→ **Information**
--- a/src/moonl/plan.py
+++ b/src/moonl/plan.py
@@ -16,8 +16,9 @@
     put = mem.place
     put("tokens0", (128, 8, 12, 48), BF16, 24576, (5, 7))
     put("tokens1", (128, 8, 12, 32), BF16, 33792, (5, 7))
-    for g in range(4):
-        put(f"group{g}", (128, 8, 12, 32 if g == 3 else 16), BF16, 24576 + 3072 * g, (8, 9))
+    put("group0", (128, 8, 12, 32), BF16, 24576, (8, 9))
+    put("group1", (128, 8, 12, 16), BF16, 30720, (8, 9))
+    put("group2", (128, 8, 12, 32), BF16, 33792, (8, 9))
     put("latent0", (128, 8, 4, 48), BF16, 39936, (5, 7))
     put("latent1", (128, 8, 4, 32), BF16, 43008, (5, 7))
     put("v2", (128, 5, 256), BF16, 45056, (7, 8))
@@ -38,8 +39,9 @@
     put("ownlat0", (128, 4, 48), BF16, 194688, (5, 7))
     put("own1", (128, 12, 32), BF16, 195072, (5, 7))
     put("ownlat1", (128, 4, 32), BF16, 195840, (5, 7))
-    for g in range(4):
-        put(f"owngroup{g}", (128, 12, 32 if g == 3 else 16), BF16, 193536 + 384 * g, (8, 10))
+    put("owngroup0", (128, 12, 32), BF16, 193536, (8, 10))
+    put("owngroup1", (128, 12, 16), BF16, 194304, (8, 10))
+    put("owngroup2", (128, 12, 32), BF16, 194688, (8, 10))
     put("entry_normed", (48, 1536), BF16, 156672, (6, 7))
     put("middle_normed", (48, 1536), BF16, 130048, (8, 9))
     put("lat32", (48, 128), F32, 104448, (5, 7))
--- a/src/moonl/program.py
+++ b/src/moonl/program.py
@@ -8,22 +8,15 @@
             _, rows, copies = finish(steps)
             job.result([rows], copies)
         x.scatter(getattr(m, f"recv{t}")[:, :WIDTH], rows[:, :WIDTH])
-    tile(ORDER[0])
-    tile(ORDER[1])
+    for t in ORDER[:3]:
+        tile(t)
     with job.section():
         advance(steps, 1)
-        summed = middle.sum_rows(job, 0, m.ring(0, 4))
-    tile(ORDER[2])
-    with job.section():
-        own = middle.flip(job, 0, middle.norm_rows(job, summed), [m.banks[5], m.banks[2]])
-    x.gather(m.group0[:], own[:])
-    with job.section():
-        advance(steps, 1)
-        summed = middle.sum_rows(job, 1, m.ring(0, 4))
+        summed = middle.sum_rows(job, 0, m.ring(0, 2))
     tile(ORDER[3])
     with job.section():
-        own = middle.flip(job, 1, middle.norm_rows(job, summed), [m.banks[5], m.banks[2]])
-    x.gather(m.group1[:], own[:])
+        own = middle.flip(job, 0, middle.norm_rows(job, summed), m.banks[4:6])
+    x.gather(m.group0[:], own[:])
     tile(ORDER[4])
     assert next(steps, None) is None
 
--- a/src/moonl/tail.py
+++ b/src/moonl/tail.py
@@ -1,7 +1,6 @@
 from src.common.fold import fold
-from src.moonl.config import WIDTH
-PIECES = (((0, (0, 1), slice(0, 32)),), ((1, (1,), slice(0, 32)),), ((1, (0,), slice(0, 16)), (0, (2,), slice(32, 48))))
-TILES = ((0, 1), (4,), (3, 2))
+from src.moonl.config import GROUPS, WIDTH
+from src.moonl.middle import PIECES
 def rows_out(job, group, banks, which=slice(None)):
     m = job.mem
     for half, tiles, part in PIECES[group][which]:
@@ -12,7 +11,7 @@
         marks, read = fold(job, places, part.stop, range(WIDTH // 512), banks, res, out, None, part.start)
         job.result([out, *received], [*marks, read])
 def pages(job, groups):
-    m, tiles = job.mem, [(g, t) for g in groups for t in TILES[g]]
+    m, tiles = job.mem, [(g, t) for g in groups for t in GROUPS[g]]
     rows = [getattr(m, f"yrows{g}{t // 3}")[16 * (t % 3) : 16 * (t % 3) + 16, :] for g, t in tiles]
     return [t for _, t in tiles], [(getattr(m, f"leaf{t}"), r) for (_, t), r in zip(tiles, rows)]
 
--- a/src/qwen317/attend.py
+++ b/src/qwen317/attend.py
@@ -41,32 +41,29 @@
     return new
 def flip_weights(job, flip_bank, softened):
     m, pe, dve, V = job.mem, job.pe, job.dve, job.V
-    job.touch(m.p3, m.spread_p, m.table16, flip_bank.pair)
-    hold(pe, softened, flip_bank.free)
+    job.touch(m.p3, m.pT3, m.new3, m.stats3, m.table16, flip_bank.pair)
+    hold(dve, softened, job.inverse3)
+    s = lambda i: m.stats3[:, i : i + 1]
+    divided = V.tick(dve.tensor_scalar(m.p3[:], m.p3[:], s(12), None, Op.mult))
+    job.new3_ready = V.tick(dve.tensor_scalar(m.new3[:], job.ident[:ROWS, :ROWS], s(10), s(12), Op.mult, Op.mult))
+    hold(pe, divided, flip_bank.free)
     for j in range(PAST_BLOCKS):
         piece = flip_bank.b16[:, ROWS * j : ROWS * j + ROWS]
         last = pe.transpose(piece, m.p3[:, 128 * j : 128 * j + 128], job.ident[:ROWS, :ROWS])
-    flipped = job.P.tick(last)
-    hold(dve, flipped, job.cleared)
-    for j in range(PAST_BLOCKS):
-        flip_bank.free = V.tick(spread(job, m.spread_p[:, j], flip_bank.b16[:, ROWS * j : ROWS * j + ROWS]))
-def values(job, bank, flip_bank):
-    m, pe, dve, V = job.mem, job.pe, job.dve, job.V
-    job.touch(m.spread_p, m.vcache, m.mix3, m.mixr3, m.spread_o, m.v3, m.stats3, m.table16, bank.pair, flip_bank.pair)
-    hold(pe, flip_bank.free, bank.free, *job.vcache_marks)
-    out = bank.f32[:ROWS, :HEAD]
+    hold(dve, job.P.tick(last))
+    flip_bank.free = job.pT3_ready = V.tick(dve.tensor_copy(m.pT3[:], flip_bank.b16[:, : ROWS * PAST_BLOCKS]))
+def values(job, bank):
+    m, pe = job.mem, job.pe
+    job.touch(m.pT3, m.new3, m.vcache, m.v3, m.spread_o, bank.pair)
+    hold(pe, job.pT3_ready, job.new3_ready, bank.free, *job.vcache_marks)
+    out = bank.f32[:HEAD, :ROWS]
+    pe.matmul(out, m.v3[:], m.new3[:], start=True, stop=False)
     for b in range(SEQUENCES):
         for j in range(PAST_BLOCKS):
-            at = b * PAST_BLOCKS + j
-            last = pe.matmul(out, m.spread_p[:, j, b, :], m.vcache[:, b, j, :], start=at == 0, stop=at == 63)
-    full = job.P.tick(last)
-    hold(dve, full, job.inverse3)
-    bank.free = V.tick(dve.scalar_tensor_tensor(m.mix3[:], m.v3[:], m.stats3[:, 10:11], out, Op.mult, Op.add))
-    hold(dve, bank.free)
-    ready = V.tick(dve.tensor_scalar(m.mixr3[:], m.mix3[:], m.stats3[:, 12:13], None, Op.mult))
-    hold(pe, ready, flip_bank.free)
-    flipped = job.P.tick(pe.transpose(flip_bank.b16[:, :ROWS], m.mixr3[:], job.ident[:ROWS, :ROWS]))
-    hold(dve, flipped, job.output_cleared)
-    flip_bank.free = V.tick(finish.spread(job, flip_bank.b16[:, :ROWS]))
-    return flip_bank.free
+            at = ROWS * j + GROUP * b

→ **Assignment**
Lines that contain "gather" should be pulled from the entries above and reported.

→ **Output of the task**
-    x.gather(m.group0[:], own[:])
-    x.gather(m.group1[:], own[:])
+    x.gather(m.group0[:], own[:])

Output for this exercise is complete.